- WHAT YOU HAVE TO DO
Copy the records below word for word. Stop after the line that contains "fq, fk, fv, fg, mq, mk, mv".

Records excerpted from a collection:
++++++++++++++++++++

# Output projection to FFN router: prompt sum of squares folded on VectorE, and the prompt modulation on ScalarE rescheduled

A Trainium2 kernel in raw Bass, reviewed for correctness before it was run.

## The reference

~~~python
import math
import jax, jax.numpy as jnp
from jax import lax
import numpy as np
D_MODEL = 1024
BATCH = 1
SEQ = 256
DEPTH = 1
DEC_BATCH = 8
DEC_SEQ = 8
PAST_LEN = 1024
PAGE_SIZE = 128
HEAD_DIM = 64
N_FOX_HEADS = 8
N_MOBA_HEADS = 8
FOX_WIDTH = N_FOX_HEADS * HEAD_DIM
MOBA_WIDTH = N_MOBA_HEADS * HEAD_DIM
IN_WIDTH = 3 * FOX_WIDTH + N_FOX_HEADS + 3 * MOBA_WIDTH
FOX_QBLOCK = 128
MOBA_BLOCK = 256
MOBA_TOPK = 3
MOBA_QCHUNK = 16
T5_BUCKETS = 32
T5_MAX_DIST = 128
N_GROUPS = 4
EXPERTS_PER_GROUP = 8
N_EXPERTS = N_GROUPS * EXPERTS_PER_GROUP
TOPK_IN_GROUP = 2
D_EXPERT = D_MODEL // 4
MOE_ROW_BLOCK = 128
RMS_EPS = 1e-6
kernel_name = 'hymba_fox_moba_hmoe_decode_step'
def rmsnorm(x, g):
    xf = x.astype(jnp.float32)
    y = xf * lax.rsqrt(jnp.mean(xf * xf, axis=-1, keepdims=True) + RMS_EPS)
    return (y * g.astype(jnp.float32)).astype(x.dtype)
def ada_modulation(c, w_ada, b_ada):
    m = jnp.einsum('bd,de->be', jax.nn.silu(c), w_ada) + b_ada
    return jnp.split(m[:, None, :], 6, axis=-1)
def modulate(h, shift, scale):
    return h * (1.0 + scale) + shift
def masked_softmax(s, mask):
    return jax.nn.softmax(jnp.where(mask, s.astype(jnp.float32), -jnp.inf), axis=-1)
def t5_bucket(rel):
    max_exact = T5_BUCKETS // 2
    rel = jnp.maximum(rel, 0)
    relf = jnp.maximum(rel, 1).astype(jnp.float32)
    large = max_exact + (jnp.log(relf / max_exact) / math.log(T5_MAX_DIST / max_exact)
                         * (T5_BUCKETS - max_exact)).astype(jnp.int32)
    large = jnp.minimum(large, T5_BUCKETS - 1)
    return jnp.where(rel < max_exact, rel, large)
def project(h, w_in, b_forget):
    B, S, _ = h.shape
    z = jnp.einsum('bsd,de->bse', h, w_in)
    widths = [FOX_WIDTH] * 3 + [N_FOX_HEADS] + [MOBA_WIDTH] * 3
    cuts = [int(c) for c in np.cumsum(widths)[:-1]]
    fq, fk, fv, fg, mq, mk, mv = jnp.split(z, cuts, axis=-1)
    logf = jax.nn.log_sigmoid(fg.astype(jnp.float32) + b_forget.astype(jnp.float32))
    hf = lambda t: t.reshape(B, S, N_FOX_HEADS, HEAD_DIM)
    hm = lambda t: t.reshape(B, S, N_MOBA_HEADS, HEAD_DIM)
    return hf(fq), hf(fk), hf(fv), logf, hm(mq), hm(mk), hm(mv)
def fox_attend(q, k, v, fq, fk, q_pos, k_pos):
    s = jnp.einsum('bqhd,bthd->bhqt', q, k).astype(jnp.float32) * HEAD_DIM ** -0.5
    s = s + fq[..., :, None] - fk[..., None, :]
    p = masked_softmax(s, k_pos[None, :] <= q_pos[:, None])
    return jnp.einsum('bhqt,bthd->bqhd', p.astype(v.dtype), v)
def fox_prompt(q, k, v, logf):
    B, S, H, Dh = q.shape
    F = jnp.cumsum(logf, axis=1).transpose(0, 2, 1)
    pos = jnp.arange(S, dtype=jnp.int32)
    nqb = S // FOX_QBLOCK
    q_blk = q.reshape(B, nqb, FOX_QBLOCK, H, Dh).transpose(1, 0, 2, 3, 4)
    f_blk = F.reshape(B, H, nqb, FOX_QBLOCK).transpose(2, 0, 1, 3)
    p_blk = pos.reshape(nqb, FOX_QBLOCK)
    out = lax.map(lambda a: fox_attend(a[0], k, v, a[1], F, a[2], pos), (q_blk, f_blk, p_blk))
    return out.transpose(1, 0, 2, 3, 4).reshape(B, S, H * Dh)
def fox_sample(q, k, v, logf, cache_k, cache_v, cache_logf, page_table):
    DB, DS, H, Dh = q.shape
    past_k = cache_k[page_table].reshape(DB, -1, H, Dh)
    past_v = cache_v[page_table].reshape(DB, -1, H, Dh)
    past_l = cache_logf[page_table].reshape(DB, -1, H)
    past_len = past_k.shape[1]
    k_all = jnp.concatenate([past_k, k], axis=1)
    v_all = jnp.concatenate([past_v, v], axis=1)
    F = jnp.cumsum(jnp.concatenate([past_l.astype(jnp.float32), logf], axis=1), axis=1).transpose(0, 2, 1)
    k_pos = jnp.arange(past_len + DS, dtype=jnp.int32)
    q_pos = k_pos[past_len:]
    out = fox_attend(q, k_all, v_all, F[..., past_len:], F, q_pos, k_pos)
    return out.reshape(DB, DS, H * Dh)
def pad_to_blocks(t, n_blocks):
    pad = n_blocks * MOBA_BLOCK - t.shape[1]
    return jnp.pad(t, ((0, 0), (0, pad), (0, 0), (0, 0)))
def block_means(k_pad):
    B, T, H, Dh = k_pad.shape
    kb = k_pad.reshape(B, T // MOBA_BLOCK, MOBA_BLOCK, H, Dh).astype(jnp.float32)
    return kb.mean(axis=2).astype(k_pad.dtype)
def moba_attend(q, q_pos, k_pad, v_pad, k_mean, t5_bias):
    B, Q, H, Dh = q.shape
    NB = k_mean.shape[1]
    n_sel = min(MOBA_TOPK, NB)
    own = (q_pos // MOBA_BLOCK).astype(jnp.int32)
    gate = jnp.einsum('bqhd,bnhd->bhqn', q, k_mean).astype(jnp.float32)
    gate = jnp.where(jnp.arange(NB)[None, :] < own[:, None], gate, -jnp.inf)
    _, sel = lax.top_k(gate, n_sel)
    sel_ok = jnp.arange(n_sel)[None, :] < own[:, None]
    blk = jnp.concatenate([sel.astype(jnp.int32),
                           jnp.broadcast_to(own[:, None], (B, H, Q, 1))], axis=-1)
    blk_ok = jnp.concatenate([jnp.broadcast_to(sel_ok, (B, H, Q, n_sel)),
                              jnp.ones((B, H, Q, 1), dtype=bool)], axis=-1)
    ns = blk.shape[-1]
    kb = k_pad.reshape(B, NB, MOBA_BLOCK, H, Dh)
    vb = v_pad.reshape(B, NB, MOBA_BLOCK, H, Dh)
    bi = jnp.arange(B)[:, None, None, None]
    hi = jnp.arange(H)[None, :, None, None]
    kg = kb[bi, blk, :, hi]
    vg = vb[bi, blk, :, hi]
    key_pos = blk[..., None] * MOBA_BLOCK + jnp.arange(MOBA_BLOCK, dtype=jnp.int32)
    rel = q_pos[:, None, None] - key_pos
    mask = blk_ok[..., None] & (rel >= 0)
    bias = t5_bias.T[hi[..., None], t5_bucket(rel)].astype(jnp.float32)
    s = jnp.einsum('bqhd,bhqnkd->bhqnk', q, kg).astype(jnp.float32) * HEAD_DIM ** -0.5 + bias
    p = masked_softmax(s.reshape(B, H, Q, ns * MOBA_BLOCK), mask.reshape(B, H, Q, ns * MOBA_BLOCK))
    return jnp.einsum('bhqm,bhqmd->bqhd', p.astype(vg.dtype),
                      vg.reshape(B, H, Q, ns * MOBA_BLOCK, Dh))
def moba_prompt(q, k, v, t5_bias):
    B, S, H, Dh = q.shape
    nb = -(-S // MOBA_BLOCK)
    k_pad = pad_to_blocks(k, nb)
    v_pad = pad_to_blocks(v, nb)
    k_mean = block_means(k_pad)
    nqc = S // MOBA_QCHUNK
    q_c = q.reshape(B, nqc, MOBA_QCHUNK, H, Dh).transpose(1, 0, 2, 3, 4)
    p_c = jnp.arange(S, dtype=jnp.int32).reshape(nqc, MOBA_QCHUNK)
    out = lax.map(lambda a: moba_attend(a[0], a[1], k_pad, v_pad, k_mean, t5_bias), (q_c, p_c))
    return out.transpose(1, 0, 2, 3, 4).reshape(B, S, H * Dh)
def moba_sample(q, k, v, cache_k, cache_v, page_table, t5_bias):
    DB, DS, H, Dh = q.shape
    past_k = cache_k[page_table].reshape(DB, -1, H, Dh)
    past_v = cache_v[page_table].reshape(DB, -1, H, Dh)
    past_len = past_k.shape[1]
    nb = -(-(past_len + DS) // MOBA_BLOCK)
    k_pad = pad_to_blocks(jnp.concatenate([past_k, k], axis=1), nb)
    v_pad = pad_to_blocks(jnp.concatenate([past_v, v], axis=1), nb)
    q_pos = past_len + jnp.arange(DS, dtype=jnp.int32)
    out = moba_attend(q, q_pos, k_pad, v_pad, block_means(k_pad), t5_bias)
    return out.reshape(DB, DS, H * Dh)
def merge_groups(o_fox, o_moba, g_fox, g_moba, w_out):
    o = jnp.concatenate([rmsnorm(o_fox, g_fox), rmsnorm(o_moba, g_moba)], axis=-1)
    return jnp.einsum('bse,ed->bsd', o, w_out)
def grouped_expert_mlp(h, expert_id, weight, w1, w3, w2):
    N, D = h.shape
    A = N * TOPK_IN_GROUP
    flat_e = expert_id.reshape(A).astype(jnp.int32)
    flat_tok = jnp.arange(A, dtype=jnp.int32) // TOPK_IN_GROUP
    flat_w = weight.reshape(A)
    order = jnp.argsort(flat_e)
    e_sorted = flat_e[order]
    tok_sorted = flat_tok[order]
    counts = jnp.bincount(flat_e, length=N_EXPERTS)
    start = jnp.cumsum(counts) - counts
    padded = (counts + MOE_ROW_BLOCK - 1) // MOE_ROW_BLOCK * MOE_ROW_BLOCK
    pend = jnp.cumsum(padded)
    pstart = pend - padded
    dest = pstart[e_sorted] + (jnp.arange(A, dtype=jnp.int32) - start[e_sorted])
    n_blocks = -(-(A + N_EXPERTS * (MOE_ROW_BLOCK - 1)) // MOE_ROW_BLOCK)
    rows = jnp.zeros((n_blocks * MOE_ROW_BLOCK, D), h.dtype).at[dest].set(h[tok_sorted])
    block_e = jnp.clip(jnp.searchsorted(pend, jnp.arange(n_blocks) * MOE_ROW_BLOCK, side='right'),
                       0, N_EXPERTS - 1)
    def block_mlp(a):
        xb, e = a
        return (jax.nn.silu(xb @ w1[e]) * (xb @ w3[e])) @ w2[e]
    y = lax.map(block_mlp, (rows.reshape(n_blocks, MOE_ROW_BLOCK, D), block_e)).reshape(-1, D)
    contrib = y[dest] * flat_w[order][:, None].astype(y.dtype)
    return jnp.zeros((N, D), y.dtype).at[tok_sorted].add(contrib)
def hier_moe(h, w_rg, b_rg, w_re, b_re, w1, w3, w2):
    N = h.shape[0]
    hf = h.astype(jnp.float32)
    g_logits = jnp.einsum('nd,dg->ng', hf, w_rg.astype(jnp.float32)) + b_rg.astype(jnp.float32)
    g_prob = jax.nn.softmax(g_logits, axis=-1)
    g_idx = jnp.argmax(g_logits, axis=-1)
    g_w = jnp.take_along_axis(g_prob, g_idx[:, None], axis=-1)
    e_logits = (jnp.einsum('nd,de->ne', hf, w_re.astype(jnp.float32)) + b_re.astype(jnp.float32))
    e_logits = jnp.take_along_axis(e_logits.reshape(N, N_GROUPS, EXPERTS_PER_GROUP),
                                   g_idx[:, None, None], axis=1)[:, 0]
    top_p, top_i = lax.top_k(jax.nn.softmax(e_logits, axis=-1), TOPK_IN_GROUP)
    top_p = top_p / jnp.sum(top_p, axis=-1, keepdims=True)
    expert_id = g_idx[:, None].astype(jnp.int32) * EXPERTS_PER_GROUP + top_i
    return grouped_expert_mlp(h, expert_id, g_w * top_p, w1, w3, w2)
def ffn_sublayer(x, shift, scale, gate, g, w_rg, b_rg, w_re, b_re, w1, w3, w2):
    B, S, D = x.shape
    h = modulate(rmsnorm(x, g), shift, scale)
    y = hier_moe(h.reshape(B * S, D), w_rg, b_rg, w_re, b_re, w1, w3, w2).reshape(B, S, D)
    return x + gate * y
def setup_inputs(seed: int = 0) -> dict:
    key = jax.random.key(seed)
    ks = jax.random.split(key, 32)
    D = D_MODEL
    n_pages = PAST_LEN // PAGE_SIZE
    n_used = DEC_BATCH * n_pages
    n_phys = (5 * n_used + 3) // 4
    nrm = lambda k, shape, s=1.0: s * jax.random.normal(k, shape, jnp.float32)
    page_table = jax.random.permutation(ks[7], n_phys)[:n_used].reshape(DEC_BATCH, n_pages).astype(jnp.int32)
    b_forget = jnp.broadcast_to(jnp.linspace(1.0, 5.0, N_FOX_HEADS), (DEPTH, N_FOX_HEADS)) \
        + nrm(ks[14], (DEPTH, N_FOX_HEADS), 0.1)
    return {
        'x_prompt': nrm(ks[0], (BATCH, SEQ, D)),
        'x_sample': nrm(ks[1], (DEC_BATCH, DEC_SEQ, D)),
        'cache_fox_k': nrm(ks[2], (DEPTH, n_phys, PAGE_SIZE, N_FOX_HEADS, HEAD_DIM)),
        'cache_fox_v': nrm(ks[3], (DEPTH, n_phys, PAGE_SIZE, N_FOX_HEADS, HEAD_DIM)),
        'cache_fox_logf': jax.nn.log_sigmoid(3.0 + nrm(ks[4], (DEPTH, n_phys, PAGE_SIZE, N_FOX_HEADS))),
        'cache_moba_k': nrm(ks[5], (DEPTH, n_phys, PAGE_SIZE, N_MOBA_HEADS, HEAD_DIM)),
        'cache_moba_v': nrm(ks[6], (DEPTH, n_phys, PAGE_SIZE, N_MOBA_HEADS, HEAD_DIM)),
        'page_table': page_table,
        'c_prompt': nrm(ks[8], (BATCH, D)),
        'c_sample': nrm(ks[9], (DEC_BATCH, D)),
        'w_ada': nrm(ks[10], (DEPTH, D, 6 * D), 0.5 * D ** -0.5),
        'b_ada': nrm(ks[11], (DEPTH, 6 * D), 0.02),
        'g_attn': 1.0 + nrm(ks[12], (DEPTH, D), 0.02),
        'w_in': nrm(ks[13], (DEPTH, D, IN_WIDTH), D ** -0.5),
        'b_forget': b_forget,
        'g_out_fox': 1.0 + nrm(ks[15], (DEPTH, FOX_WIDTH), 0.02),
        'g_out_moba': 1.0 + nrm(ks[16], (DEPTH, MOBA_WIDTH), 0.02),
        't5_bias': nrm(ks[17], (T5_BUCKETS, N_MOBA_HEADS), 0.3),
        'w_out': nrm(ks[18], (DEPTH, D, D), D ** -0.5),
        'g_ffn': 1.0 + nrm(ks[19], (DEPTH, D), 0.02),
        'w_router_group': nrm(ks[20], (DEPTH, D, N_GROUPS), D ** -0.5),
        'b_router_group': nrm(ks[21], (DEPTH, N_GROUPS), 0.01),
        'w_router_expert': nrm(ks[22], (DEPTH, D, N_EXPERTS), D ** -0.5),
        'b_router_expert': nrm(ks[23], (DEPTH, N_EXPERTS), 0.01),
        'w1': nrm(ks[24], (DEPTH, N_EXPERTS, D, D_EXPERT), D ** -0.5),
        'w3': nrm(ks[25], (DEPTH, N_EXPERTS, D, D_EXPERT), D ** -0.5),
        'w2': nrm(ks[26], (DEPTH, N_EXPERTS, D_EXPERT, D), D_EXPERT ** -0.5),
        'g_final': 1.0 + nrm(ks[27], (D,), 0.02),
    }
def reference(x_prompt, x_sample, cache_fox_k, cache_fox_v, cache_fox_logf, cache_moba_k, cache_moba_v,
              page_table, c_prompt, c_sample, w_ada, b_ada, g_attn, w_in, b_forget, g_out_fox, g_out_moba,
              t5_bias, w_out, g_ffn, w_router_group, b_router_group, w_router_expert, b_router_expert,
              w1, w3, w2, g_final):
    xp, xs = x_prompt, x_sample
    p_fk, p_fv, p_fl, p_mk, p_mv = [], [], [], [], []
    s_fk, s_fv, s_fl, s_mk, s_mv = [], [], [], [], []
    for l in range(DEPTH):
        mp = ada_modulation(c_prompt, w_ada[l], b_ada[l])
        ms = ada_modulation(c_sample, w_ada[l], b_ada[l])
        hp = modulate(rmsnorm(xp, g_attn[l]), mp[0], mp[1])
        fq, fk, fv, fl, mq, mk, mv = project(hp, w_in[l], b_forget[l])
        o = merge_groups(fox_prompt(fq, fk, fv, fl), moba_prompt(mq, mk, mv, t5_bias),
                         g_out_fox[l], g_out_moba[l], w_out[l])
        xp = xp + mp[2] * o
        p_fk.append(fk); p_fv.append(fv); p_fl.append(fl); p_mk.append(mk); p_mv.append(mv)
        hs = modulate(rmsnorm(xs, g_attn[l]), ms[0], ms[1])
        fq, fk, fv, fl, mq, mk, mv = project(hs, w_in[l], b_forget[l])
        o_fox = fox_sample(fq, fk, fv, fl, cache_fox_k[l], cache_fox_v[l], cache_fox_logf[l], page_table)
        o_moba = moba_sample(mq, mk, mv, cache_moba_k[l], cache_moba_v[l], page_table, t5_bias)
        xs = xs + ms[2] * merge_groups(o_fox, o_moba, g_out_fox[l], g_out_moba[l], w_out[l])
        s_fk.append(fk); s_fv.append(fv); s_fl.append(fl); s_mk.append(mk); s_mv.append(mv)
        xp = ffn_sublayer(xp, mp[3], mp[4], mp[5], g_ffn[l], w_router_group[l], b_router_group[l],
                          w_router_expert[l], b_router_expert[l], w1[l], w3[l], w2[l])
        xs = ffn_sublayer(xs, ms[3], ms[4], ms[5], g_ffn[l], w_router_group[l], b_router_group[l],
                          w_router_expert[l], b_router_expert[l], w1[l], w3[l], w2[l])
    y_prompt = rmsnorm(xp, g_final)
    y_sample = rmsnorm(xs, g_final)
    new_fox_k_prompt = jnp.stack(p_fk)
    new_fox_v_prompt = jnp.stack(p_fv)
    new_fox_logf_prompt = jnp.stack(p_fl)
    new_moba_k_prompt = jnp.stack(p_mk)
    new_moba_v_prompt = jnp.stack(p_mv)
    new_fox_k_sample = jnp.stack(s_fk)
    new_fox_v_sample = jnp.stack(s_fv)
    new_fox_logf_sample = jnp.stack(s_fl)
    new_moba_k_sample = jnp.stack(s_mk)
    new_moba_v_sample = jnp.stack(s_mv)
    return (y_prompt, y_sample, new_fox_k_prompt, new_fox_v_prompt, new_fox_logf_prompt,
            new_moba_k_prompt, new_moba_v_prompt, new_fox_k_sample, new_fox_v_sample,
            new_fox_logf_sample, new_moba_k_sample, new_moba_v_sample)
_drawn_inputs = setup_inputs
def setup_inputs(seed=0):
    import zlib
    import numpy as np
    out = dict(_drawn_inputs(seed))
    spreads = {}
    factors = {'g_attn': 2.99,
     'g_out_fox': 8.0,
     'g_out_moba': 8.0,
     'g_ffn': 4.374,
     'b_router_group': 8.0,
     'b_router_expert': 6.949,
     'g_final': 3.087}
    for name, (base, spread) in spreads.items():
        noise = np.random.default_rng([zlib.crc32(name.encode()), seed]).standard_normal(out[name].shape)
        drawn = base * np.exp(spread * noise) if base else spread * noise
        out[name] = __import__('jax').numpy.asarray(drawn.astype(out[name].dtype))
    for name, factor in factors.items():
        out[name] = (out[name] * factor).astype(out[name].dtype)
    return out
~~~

++++++++++++++++++++

- RESULT
# Output projection to FFN router: prompt sum of squares folded on VectorE, and the prompt modulation on ScalarE rescheduled

A Trainium2 kernel in raw Bass, reviewed for correctness before it was run.

## The reference

~~~python
import math
import jax, jax.numpy as jnp
from jax import lax
import numpy as np
D_MODEL = 1024
BATCH = 1
SEQ = 256
DEPTH = 1
DEC_BATCH = 8
DEC_SEQ = 8
PAST_LEN = 1024
PAGE_SIZE = 128
HEAD_DIM = 64
N_FOX_HEADS = 8
N_MOBA_HEADS = 8
FOX_WIDTH = N_FOX_HEADS * HEAD_DIM
MOBA_WIDTH = N_MOBA_HEADS * HEAD_DIM
IN_WIDTH = 3 * FOX_WIDTH + N_FOX_HEADS + 3 * MOBA_WIDTH
FOX_QBLOCK = 128
MOBA_BLOCK = 256
MOBA_TOPK = 3
MOBA_QCHUNK = 16
T5_BUCKETS = 32
T5_MAX_DIST = 128
N_GROUPS = 4
EXPERTS_PER_GROUP = 8
N_EXPERTS = N_GROUPS * EXPERTS_PER_GROUP
TOPK_IN_GROUP = 2
D_EXPERT = D_MODEL // 4
MOE_ROW_BLOCK = 128
RMS_EPS = 1e-6
kernel_name = 'hymba_fox_moba_hmoe_decode_step'
def rmsnorm(x, g):
    xf = x.astype(jnp.float32)
    y = xf * lax.rsqrt(jnp.mean(xf * xf, axis=-1, keepdims=True) + RMS_EPS)
    return (y * g.astype(jnp.float32)).astype(x.dtype)
def ada_modulation(c, w_ada, b_ada):
    m = jnp.einsum('bd,de->be', jax.nn.silu(c), w_ada) + b_ada
    return jnp.split(m[:, None, :], 6, axis=-1)
def modulate(h, shift, scale):
    return h * (1.0 + scale) + shift
def masked_softmax(s, mask):
    return jax.nn.softmax(jnp.where(mask, s.astype(jnp.float32), -jnp.inf), axis=-1)
def t5_bucket(rel):
    max_exact = T5_BUCKETS // 2
    rel = jnp.maximum(rel, 0)
    relf = jnp.maximum(rel, 1).astype(jnp.float32)
    large = max_exact + (jnp.log(relf / max_exact) / math.log(T5_MAX_DIST / max_exact)
                         * (T5_BUCKETS - max_exact)).astype(jnp.int32)
    large = jnp.minimum(large, T5_BUCKETS - 1)
    return jnp.where(rel < max_exact, rel, large)
def project(h, w_in, b_forget):
    B, S, _ = h.shape
    z = jnp.einsum('bsd,de->bse', h, w_in)
    widths = [FOX_WIDTH] * 3 + [N_FOX_HEADS] + [MOBA_WIDTH] * 3
    cuts = [int(c) for c in np.cumsum(widths)[:-1]]
    fq, fk, fv, fg, mq, mk, mv = jnp.split(z, cuts, axis=-1)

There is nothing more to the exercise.